▸ **TASK STATEMENT**
For the listing that follows, give again exactly the lines from the one with "2. Arithmetic of" to the one with "5. Order in", including both.

■ ■ ■ ■ ■

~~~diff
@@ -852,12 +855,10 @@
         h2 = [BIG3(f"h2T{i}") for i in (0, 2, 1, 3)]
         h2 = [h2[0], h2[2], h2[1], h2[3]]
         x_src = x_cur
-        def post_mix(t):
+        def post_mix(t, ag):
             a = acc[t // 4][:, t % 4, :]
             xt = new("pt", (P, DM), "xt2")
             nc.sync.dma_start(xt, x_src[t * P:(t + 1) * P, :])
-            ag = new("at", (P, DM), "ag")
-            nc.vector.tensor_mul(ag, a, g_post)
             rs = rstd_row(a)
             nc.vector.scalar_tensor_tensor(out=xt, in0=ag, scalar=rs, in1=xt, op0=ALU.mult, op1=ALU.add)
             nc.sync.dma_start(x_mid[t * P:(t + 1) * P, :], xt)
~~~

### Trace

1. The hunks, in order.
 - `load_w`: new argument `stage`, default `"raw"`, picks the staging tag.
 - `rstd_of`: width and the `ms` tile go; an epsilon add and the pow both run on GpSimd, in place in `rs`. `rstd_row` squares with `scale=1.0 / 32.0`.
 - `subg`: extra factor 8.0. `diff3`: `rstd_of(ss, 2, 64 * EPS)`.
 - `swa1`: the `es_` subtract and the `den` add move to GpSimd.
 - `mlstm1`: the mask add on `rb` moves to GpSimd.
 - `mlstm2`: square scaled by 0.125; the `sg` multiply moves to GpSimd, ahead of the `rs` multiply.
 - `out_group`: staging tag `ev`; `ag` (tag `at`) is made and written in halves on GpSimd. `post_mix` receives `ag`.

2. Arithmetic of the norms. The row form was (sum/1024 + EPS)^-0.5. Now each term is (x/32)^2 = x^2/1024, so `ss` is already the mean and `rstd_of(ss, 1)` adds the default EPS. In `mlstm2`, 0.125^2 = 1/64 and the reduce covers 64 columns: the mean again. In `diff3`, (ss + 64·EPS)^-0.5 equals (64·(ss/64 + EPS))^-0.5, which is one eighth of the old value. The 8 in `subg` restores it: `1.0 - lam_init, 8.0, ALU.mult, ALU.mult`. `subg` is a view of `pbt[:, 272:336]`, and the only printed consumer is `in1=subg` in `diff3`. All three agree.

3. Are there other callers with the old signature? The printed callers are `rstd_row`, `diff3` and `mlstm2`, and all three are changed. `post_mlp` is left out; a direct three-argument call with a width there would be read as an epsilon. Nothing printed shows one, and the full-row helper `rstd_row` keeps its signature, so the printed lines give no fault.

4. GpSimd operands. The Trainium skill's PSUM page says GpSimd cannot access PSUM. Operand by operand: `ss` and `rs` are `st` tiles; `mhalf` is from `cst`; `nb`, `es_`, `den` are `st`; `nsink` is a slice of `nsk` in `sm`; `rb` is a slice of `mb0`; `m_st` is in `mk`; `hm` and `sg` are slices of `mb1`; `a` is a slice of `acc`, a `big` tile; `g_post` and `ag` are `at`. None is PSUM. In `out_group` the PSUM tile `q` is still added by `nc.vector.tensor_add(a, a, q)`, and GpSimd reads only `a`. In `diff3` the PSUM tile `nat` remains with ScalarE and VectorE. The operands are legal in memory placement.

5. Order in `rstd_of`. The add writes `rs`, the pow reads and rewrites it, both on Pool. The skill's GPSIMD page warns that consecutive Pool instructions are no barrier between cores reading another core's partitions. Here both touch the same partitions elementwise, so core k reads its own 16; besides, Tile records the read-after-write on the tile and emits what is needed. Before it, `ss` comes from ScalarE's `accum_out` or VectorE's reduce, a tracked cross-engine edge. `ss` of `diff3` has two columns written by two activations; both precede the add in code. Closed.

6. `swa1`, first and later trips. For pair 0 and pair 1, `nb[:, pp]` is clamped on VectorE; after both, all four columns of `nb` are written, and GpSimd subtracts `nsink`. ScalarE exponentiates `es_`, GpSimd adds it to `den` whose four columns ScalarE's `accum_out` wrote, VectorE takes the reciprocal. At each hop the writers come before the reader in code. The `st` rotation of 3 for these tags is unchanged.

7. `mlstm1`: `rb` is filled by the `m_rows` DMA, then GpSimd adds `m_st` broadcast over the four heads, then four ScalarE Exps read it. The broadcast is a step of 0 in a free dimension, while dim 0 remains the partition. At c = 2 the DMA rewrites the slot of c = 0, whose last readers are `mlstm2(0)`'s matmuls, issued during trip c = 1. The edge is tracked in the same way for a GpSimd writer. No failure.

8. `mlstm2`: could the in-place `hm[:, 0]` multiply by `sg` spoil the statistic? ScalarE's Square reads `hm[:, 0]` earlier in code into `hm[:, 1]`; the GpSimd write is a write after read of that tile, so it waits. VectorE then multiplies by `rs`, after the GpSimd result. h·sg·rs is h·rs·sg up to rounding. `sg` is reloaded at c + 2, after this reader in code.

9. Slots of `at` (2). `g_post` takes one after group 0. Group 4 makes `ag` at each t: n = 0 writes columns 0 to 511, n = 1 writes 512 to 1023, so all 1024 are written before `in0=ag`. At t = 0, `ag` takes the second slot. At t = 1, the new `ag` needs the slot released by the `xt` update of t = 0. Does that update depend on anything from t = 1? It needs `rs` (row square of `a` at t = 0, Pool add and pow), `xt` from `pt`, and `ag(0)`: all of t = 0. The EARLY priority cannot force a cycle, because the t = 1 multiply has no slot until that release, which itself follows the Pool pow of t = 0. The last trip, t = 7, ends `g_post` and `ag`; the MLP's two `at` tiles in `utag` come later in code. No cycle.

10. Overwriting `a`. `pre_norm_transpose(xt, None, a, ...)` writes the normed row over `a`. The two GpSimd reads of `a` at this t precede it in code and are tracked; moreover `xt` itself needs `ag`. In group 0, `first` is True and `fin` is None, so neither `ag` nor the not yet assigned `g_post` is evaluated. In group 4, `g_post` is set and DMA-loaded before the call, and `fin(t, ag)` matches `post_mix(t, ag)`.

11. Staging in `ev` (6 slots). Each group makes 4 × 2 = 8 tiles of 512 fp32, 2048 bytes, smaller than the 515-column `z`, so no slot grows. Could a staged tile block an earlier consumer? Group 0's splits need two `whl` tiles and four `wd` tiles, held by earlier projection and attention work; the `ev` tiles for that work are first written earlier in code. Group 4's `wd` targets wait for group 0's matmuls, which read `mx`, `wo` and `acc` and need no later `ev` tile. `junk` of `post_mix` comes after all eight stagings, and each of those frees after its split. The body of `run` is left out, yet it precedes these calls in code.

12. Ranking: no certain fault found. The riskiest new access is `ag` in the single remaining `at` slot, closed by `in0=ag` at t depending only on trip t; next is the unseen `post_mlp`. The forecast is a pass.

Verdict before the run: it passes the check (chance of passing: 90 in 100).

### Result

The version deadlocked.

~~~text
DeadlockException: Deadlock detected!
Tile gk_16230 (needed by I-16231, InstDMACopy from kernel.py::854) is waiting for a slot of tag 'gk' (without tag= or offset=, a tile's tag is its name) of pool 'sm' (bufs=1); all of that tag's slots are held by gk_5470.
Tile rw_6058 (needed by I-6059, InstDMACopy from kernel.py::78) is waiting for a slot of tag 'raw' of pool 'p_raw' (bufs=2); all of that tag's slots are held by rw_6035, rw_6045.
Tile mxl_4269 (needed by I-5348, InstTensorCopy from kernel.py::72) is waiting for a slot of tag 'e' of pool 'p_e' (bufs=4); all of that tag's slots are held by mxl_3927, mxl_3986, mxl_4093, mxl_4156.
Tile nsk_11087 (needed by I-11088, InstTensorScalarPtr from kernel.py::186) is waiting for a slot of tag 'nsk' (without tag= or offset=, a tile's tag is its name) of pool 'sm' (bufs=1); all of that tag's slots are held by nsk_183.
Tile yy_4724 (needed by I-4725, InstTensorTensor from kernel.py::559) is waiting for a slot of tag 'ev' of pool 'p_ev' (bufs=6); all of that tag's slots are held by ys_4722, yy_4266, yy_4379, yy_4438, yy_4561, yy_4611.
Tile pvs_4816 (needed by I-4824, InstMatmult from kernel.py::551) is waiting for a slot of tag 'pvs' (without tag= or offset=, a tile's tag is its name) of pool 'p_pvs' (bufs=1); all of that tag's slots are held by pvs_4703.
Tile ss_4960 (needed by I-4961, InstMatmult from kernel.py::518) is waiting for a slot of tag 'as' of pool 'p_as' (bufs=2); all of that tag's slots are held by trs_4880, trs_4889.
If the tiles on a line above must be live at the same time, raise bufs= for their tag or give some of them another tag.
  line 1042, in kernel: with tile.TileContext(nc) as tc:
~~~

■ ■ ■ ■ ■

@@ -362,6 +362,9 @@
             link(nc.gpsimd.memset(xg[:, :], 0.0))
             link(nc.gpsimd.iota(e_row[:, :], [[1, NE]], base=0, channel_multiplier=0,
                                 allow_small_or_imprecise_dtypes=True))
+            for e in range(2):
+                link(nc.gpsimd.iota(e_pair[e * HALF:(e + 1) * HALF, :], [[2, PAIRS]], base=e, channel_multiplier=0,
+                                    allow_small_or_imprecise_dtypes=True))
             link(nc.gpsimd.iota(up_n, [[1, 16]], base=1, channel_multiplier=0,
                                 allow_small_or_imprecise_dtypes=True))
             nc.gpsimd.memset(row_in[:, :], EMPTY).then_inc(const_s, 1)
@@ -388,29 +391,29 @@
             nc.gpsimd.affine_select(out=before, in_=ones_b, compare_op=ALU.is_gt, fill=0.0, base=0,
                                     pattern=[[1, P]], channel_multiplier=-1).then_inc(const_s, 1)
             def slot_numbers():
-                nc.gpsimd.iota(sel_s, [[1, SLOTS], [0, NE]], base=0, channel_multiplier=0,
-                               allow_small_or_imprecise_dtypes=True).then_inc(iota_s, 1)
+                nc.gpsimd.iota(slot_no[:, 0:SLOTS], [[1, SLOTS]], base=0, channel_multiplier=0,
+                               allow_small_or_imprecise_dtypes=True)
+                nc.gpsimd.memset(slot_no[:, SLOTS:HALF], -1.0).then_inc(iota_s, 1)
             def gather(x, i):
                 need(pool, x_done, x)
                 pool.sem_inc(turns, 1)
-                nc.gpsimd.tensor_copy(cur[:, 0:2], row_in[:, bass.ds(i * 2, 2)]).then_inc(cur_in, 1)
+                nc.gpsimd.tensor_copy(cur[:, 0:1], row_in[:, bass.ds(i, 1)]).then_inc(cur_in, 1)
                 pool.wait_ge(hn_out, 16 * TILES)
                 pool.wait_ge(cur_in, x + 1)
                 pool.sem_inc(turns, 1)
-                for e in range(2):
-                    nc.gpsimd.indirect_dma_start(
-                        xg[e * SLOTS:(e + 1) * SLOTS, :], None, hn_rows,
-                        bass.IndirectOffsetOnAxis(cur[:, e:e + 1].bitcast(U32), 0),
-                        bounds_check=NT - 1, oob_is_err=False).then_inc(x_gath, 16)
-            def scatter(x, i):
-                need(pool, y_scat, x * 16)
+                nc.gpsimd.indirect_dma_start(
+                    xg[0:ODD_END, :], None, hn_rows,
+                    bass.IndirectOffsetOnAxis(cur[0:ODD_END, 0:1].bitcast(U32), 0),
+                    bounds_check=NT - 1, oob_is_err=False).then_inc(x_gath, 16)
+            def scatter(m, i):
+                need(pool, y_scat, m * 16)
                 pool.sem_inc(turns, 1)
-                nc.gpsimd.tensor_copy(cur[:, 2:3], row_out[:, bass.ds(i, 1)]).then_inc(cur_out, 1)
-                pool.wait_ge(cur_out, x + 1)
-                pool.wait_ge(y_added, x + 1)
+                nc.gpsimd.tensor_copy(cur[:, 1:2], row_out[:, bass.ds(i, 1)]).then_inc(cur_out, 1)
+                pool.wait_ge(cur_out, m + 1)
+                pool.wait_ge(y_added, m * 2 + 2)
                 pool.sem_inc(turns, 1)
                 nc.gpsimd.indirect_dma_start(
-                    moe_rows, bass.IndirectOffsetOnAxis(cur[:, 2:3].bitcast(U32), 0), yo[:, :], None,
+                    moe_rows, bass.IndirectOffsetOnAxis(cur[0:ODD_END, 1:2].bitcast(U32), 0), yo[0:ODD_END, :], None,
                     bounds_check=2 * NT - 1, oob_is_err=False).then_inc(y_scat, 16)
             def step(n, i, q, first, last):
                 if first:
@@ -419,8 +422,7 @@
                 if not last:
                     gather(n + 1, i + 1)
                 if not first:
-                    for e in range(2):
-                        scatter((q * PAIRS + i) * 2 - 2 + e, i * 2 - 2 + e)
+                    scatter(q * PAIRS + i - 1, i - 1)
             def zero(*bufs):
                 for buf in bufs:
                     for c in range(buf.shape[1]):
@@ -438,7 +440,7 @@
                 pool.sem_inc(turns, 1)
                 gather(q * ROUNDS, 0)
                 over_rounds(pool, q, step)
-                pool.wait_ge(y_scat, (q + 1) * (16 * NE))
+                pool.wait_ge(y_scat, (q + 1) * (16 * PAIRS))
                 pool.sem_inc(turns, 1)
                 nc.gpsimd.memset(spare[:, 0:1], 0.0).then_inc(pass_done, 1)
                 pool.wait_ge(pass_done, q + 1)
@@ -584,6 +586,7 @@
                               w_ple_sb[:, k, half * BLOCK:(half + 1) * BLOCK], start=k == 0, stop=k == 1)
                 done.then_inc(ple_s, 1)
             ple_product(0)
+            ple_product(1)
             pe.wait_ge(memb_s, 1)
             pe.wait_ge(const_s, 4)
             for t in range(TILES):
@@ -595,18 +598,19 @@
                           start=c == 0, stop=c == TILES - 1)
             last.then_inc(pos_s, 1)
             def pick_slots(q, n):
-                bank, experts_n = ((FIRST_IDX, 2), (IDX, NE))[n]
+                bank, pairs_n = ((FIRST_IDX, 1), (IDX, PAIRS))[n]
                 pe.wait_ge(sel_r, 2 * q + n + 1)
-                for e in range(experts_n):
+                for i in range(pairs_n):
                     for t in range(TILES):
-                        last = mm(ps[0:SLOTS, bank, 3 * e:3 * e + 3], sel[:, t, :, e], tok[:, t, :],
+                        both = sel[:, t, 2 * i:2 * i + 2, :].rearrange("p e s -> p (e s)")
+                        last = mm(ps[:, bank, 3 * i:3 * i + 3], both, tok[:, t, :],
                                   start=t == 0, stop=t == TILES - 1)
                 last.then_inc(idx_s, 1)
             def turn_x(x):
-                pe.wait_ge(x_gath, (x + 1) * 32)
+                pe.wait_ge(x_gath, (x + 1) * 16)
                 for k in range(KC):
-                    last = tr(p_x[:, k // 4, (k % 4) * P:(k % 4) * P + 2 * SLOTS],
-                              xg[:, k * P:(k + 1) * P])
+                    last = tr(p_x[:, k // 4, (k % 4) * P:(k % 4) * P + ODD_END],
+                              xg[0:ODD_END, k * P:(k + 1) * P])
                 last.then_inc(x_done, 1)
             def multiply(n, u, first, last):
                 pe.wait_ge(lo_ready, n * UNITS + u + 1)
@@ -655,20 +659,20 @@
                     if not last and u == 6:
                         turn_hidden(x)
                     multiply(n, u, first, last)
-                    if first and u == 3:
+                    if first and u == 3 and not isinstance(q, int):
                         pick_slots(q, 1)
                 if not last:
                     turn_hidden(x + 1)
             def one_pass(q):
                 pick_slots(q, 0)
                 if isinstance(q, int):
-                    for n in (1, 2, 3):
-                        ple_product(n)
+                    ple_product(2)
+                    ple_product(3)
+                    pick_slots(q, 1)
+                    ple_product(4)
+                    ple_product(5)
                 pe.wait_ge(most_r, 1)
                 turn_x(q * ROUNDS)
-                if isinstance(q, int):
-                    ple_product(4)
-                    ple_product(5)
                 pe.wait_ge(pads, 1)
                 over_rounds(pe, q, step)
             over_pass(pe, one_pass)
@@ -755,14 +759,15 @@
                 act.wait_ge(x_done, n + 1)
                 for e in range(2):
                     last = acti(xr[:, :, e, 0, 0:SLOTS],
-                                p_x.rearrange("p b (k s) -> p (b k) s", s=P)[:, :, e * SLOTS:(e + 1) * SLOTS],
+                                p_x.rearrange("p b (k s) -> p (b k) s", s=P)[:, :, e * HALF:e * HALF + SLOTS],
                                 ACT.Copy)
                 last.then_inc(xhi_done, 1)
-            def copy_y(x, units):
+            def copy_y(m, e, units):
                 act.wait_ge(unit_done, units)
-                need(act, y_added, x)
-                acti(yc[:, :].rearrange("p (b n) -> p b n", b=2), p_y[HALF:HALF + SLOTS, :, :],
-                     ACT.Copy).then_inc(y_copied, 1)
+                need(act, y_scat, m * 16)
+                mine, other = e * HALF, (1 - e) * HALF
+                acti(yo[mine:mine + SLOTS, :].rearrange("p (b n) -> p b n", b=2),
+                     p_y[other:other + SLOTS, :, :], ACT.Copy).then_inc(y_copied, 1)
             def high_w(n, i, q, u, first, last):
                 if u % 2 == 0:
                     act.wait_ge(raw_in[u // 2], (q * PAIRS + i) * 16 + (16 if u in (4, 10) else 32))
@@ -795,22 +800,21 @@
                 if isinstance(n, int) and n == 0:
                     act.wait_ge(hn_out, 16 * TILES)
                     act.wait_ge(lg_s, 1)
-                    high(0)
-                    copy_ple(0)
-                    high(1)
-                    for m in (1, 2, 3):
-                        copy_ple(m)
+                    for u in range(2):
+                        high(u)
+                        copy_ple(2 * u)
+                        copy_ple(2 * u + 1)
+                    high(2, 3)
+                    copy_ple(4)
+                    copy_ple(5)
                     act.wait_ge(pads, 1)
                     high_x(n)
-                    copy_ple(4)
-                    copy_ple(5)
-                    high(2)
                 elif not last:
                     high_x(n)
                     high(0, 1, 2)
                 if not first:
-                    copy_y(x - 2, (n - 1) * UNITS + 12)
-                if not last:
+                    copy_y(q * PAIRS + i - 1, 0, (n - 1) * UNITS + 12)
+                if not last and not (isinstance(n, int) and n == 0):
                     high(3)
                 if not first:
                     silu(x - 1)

■ ■ ■ ■ ■

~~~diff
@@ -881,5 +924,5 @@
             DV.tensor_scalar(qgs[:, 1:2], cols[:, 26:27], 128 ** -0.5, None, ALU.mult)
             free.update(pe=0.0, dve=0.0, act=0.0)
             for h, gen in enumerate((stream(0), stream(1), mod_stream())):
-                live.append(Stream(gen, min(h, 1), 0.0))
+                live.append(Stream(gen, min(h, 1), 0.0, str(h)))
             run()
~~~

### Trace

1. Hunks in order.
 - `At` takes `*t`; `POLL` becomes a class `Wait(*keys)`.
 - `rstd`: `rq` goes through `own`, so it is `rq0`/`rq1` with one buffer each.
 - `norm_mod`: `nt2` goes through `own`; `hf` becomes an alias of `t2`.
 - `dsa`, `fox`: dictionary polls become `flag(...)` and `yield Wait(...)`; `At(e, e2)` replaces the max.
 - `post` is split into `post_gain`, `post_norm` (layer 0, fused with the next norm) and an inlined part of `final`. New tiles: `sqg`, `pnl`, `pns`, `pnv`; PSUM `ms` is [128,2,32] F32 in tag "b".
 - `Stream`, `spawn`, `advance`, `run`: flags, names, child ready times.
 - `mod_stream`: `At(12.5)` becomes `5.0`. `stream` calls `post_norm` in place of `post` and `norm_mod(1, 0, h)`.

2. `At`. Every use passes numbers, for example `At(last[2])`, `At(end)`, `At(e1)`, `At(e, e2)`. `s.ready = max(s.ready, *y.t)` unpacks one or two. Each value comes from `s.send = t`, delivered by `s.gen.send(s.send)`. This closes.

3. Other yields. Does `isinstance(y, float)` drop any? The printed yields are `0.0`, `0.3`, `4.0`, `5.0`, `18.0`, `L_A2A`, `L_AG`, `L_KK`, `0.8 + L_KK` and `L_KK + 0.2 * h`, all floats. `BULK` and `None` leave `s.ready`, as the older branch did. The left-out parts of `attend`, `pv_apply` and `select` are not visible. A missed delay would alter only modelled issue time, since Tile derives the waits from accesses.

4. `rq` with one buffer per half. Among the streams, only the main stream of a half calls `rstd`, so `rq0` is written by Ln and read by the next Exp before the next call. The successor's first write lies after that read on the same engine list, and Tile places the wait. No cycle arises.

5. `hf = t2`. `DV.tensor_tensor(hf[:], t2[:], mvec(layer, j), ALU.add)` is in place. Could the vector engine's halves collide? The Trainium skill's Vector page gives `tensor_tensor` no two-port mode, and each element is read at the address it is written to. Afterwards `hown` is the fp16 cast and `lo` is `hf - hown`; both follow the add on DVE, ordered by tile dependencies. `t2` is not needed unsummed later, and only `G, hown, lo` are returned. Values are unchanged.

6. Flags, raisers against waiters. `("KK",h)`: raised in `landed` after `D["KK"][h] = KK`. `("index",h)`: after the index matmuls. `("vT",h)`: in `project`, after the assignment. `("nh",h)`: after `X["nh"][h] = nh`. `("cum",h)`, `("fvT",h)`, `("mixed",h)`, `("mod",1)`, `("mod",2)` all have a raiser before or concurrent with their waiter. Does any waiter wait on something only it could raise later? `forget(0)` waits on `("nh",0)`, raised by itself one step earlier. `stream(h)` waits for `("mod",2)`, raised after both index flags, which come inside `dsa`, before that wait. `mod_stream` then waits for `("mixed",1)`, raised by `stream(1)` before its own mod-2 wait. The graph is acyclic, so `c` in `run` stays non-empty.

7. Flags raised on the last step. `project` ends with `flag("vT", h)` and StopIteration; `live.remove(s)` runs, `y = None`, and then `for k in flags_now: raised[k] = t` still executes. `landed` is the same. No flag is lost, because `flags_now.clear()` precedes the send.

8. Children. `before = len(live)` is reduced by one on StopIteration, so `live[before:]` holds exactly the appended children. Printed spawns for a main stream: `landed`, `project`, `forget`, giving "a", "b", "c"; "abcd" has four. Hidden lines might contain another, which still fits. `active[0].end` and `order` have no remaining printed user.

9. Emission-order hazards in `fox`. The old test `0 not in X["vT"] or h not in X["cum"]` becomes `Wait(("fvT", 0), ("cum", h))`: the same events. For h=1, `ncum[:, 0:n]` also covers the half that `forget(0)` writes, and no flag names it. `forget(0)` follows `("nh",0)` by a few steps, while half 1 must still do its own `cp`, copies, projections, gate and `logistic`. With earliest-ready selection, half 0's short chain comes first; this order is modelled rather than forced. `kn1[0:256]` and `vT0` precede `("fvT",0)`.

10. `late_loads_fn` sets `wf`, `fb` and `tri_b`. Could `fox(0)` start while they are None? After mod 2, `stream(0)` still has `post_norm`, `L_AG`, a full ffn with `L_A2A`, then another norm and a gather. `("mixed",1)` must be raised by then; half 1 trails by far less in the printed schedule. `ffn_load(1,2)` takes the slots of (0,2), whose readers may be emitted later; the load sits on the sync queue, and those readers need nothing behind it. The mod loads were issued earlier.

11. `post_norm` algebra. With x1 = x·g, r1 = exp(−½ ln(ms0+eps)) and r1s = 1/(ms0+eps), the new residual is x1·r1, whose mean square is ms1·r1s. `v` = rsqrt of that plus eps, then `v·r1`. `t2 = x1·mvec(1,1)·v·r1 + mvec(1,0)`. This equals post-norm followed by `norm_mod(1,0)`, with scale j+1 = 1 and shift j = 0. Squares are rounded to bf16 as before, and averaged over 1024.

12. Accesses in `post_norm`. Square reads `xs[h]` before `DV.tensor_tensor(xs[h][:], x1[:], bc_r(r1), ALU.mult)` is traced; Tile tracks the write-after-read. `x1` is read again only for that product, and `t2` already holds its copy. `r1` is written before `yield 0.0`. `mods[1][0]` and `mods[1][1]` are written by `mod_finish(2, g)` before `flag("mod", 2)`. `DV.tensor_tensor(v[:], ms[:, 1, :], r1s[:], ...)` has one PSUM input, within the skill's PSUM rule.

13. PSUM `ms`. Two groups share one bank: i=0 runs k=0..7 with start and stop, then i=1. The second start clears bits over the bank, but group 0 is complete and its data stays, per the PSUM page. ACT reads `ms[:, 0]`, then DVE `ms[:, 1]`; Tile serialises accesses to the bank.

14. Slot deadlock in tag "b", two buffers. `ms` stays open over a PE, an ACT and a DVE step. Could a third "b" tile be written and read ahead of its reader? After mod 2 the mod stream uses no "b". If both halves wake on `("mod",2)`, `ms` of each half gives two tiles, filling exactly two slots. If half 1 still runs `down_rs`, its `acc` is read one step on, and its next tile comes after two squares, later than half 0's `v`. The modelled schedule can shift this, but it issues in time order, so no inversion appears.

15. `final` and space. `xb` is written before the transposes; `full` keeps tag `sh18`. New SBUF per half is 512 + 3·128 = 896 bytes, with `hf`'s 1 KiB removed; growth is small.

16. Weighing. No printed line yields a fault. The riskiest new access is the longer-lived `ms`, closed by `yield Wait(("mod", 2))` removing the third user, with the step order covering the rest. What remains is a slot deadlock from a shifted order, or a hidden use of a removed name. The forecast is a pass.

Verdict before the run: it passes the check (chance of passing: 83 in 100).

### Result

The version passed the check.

■ ■ ■ ■ ■

▸ **TASK SOLUTION**
2. Arithmetic of the norms. The row form was (sum/1024 + EPS)^-0.5. Now each term is (x/32)^2 = x^2/1024, so `ss` is already the mean and `rstd_of(ss, 1)` adds the default EPS. In `mlstm2`, 0.125^2 = 1/64 and the reduce covers 64 columns: the mean again. In `diff3`, (ss + 64·EPS)^-0.5 equals (64·(ss/64 + EPS))^-0.5, which is one eighth of the old value. The 8 in `subg` restores it: `1.0 - lam_init, 8.0, ALU.mult, ALU.mult`. `subg` is a view of `pbt[:, 272:336]`, and the only printed consumer is `in1=subg` in `diff3`. All three agree.

3. Are there other callers with the old signature? The printed callers are `rstd_row`, `diff3` and `mlstm2`, and all three are changed. `post_mlp` is left out; a direct three-argument call with a width there would be read as an epsilon. Nothing printed shows one, and the full-row helper `rstd_row` keeps its signature, so the printed lines give no fault.

4. GpSimd operands. The Trainium skill's PSUM page says GpSimd cannot access PSUM. Operand by operand: `ss` and `rs` are `st` tiles; `mhalf` is from `cst`; `nb`, `es_`, `den` are `st`; `nsink` is a slice of `nsk` in `sm`; `rb` is a slice of `mb0`; `m_st` is in `mk`; `hm` and `sg` are slices of `mb1`; `a` is a slice of `acc`, a `big` tile; `g_post` and `ag` are `at`. None is PSUM. In `out_group` the PSUM tile `q` is still added by `nc.vector.tensor_add(a, a, q)`, and GpSimd reads only `a`. In `diff3` the PSUM tile `nat` remains with ScalarE and VectorE. The operands are legal in memory placement.

5. Order in `rstd_of`. The add writes `rs`, the pow reads and rewrites it, both on Pool. The skill's GPSIMD page warns that consecutive Pool instructions are no barrier between cores reading another core's partitions. Here both touch the same partitions elementwise, so core k reads its own 16; besides, Tile records the read-after-write on the tile and emits what is needed. Before it, `ss` comes from ScalarE's `accum_out` or VectorE's reduce, a tracked cross-engine edge. `ss` of `diff3` has two columns written by two activations; both precede the add in code. Closed.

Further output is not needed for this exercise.